Extracted data entries:
----

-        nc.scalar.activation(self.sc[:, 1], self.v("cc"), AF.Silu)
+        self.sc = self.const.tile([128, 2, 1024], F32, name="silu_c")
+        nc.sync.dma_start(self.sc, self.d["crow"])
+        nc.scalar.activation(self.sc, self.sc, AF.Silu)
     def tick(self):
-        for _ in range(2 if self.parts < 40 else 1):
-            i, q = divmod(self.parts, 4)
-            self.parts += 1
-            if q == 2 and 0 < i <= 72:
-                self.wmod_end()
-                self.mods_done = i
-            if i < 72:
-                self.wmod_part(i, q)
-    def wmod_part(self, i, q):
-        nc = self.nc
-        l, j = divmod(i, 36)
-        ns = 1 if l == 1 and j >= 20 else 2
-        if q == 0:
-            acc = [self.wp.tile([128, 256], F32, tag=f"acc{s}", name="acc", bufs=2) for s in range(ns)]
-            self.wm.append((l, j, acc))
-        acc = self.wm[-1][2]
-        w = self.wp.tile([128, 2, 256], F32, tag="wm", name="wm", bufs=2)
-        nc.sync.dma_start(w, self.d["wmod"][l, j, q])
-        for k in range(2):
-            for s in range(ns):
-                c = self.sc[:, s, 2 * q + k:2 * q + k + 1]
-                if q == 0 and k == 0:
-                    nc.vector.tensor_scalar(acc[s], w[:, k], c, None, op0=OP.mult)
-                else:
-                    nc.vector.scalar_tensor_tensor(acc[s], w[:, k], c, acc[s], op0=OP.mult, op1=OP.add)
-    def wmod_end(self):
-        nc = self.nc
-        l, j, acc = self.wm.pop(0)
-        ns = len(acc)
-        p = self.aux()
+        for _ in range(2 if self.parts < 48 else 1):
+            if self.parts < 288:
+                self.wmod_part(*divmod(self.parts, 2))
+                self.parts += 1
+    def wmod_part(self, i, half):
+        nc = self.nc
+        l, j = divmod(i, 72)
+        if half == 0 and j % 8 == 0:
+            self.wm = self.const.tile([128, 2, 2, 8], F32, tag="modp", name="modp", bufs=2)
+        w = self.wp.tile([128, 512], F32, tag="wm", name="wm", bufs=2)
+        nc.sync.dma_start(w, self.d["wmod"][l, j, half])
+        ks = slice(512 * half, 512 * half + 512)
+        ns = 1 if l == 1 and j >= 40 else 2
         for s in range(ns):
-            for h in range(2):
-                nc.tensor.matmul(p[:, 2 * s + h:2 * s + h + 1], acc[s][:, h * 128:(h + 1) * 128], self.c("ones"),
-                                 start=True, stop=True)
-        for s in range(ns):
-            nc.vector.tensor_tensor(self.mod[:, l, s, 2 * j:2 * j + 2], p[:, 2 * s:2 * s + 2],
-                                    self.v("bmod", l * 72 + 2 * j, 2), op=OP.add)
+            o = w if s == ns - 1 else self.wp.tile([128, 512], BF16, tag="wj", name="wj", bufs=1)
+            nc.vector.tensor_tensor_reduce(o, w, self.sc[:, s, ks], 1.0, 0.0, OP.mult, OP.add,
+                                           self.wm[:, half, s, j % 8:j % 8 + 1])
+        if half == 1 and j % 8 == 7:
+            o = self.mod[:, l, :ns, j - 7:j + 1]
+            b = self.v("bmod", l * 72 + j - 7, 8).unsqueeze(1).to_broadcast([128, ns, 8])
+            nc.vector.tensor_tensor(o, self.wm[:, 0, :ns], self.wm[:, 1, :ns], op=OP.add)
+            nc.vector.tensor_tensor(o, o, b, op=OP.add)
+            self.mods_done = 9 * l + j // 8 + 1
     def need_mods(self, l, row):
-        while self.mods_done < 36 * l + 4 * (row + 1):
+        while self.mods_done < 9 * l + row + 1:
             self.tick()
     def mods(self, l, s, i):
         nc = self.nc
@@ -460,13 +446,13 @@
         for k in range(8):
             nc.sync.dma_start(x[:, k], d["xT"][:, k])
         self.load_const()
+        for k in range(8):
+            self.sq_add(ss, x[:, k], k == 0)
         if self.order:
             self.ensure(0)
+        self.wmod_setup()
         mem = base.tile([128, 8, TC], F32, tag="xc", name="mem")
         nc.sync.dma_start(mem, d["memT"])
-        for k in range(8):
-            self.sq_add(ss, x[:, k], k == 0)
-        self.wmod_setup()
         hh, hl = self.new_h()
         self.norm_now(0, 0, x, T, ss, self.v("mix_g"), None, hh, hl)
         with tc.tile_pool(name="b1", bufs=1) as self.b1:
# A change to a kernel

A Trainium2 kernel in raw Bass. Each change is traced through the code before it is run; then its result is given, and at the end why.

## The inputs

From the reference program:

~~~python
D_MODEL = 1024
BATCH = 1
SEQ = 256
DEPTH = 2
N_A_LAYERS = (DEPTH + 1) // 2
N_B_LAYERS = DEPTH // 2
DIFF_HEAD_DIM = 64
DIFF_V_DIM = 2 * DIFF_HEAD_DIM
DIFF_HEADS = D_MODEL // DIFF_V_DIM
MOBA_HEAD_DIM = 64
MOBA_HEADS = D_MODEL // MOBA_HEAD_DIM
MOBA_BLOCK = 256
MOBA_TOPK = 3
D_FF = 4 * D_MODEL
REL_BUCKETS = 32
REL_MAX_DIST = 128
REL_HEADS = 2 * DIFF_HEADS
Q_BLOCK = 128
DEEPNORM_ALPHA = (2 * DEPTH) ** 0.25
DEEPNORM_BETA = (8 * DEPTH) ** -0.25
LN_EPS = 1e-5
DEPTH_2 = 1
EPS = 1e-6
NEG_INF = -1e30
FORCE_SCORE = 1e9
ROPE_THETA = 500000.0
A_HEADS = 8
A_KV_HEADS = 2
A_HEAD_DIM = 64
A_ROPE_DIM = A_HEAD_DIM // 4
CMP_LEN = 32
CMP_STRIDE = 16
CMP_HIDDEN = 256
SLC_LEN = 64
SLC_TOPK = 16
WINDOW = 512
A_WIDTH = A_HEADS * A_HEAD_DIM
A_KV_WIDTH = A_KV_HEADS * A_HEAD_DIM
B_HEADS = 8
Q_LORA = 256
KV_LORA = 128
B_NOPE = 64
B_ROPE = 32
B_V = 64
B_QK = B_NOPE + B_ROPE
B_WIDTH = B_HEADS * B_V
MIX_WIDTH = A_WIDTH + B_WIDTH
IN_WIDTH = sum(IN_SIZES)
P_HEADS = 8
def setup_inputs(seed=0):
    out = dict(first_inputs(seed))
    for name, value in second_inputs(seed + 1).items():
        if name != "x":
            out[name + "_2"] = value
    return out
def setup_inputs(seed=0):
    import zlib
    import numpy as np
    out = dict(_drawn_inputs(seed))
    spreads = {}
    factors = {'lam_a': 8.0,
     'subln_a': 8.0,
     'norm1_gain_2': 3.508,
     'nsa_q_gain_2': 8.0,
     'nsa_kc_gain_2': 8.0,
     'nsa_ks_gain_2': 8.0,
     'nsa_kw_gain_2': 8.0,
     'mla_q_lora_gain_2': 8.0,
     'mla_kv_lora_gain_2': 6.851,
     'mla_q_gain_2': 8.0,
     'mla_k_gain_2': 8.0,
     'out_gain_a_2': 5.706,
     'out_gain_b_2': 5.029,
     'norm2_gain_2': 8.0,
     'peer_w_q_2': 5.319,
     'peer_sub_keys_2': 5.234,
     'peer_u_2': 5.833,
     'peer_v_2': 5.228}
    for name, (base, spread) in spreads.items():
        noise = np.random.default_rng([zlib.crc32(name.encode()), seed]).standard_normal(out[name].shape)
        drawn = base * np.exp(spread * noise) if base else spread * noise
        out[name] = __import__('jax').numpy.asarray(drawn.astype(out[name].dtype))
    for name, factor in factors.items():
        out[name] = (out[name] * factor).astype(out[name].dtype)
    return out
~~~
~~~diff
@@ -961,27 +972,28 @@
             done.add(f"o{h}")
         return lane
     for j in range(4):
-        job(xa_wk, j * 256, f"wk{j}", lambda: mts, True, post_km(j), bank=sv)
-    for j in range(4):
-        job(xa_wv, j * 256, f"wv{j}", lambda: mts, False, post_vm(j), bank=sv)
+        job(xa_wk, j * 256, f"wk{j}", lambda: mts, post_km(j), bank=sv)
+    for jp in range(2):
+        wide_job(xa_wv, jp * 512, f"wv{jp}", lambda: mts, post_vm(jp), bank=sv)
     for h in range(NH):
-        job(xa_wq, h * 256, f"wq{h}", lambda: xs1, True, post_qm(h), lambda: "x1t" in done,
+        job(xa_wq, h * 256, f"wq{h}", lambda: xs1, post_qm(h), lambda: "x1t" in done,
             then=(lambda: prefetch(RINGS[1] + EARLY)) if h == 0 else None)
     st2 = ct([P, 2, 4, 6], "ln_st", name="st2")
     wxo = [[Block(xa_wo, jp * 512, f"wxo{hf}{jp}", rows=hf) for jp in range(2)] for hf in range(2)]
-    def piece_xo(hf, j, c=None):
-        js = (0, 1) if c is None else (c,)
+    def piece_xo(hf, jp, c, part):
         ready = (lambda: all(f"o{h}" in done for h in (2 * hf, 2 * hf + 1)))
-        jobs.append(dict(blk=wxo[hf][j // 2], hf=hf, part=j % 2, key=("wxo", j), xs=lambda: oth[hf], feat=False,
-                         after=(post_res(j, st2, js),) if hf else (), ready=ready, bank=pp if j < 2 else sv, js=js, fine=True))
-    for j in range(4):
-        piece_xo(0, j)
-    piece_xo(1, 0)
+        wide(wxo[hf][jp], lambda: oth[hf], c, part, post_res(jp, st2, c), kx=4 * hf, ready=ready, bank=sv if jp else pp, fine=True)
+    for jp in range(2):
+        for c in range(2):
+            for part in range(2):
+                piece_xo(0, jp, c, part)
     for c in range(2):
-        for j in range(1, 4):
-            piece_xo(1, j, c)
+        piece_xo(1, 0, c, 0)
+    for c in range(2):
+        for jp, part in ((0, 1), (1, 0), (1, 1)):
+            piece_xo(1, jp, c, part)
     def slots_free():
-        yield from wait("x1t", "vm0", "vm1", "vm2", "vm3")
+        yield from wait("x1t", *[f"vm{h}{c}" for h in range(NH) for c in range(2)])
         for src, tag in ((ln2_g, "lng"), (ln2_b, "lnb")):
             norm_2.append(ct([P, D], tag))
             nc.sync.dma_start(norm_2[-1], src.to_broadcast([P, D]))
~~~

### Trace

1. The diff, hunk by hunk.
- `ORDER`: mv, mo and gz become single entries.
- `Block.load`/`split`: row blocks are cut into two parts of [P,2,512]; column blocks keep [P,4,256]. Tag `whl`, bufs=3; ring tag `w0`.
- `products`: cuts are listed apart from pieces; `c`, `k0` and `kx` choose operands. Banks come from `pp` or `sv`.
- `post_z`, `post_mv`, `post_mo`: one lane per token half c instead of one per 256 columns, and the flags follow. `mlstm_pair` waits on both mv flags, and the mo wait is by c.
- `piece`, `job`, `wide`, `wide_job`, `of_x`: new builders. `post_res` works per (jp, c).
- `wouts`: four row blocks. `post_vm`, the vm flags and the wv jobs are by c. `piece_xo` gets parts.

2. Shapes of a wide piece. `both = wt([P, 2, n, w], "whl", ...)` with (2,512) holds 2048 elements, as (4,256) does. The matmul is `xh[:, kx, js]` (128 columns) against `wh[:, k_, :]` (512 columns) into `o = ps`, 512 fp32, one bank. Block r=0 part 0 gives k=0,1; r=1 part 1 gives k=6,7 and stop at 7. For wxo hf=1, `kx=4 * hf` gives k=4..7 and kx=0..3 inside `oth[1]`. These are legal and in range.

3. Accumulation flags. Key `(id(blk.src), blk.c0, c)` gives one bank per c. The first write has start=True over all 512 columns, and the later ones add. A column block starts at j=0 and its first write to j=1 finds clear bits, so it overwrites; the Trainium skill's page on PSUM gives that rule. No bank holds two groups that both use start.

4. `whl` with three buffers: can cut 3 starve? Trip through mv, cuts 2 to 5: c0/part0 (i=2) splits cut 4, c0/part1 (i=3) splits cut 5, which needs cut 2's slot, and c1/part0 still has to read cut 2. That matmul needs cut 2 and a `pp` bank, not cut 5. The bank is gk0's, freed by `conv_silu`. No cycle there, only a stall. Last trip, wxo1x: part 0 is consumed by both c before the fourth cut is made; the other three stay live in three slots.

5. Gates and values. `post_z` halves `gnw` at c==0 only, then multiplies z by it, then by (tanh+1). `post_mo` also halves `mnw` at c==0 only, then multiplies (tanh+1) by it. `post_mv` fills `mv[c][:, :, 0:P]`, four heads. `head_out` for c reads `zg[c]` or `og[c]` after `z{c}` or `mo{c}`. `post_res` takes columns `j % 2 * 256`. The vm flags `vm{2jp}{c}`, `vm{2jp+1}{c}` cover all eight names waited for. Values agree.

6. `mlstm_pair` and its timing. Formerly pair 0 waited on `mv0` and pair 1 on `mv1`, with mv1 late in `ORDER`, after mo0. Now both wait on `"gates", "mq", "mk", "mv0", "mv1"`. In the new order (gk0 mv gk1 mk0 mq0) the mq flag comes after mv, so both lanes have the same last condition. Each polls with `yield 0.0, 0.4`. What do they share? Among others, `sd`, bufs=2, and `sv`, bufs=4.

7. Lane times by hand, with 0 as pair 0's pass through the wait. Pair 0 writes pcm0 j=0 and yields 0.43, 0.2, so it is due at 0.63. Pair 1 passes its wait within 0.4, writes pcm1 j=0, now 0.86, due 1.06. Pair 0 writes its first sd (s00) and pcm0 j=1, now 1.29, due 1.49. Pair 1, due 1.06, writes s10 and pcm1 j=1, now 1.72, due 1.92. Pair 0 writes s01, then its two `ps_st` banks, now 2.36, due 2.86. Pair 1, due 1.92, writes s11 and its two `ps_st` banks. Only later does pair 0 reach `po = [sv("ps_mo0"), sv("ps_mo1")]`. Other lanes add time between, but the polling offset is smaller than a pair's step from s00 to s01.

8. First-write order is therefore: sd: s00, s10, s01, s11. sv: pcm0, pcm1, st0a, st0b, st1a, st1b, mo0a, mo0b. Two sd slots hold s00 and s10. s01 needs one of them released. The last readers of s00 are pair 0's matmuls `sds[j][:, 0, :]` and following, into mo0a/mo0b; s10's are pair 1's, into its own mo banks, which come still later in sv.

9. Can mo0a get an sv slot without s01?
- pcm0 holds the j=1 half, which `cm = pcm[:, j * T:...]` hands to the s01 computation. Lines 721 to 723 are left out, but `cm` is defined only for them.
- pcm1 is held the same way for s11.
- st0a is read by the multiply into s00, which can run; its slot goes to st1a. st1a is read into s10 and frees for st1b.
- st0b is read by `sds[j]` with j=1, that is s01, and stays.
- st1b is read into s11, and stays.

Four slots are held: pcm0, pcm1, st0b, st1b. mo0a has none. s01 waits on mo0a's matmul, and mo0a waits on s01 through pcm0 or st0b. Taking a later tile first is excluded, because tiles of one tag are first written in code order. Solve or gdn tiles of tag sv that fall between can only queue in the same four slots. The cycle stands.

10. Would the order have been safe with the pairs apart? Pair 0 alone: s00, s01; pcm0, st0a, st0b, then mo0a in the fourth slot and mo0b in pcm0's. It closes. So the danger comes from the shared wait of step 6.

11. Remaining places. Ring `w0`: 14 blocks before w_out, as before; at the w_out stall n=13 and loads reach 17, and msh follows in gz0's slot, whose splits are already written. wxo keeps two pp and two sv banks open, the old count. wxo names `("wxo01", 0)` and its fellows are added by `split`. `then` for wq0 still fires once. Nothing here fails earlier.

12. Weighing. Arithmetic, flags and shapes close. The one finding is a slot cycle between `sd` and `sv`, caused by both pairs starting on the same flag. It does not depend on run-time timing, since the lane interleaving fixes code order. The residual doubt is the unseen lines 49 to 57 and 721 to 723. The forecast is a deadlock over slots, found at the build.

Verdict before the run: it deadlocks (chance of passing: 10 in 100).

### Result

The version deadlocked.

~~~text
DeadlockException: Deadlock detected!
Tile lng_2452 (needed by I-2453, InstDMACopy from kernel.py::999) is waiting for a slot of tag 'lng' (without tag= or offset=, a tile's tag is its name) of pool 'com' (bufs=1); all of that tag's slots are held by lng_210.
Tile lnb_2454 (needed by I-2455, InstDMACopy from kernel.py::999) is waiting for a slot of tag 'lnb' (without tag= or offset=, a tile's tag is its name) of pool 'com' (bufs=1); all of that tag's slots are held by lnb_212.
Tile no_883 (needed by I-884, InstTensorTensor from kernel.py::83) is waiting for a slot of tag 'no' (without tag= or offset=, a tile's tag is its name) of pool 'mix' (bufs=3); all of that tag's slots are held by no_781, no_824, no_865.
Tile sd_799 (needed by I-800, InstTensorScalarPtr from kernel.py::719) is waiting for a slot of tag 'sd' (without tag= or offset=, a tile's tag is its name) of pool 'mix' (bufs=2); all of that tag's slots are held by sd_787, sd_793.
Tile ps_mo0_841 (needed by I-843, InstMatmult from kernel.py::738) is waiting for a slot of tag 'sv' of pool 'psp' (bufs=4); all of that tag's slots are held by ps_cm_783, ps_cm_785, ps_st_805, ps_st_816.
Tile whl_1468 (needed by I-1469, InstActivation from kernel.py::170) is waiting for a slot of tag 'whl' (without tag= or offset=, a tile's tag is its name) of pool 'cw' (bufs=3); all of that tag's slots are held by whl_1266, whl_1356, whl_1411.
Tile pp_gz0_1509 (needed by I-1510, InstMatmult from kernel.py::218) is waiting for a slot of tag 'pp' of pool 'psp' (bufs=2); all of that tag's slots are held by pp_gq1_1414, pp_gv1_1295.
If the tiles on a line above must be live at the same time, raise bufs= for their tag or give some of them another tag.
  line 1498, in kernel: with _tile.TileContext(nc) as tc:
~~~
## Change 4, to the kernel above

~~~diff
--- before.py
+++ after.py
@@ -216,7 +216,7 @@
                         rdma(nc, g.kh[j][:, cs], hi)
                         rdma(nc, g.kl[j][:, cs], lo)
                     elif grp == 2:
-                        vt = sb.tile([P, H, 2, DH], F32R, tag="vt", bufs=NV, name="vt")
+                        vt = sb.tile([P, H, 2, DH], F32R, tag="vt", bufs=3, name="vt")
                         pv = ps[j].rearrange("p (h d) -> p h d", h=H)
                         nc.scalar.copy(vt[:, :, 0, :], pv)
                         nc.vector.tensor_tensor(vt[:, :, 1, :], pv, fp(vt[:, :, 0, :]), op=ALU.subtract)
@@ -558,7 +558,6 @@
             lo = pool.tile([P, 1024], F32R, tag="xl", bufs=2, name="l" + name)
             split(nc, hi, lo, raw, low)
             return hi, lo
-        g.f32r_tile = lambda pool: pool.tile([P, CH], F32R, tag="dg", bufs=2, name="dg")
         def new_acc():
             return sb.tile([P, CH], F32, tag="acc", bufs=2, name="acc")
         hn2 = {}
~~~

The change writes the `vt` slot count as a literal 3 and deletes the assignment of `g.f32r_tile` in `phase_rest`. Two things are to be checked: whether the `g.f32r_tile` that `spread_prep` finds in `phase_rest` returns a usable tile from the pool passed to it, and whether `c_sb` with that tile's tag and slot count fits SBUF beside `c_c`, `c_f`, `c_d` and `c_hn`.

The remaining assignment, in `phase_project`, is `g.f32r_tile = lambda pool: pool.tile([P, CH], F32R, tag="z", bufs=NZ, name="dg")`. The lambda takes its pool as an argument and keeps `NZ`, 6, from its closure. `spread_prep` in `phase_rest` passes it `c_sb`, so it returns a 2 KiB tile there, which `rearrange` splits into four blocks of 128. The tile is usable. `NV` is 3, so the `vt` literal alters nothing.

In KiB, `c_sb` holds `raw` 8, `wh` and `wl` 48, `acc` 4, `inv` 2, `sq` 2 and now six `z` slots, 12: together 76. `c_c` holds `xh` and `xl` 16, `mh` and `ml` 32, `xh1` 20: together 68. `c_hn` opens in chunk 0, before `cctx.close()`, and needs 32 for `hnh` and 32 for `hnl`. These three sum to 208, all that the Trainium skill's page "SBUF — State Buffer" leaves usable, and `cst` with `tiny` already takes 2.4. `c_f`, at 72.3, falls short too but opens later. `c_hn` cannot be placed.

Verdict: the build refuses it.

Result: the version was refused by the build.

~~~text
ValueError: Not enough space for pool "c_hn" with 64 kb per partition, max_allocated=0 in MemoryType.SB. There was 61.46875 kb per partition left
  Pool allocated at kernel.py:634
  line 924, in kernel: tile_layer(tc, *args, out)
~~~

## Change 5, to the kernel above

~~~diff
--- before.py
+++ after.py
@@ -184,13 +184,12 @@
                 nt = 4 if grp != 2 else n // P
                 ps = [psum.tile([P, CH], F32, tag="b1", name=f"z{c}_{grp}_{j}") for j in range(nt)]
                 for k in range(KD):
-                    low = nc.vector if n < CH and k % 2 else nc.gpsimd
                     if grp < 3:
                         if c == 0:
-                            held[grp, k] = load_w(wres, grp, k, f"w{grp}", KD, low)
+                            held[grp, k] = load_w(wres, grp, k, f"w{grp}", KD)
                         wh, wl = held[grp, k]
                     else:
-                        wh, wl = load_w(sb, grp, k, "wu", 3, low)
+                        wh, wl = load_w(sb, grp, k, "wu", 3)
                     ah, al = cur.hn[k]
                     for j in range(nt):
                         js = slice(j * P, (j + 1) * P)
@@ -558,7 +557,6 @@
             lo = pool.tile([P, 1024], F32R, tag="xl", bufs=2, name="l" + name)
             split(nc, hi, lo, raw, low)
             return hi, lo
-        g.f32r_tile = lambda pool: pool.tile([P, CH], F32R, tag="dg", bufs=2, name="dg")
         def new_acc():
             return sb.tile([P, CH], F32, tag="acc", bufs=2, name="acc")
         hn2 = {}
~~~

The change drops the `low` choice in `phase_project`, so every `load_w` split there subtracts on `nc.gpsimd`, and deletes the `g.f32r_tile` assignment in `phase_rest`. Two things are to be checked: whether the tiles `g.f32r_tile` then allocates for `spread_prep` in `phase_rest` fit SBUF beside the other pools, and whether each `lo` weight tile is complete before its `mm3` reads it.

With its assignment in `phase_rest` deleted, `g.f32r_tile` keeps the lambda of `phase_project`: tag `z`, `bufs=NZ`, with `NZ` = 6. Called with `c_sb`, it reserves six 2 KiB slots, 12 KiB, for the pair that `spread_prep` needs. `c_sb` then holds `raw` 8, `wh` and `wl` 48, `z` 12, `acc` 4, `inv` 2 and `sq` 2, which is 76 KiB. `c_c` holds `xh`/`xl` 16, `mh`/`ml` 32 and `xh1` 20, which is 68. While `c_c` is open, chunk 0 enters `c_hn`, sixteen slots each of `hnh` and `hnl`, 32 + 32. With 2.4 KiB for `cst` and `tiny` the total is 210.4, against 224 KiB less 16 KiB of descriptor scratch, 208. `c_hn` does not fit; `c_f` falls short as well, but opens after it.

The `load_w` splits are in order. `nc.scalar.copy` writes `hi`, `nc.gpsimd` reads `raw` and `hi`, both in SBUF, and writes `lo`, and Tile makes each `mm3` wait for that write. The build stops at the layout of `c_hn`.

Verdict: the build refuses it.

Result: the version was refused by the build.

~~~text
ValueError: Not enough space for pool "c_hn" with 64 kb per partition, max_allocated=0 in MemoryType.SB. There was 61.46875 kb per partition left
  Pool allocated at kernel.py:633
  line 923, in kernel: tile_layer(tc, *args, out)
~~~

----

* [TASK DESCRIPTION]:
When the line with "Verdict before the" is reached in the data above, start copying there, and copy each line exactly until the line with "Tile lng_2452 (needed" has been copied; copy nothing else.

* [SOLUTION FOR THIS PROBLEM]:
Verdict before the run: it deadlocks (chance of passing: 10 in 100).

### Result

The version deadlocked.

~~~text
DeadlockException: Deadlock detected!
Tile lng_2452 (needed by I-2453, InstDMACopy from kernel.py::999) is waiting for a slot of tag 'lng' (without tag= or offset=, a tile's tag is its name) of pool 'com' (bufs=1); all of that tag's slots are held by lng_210.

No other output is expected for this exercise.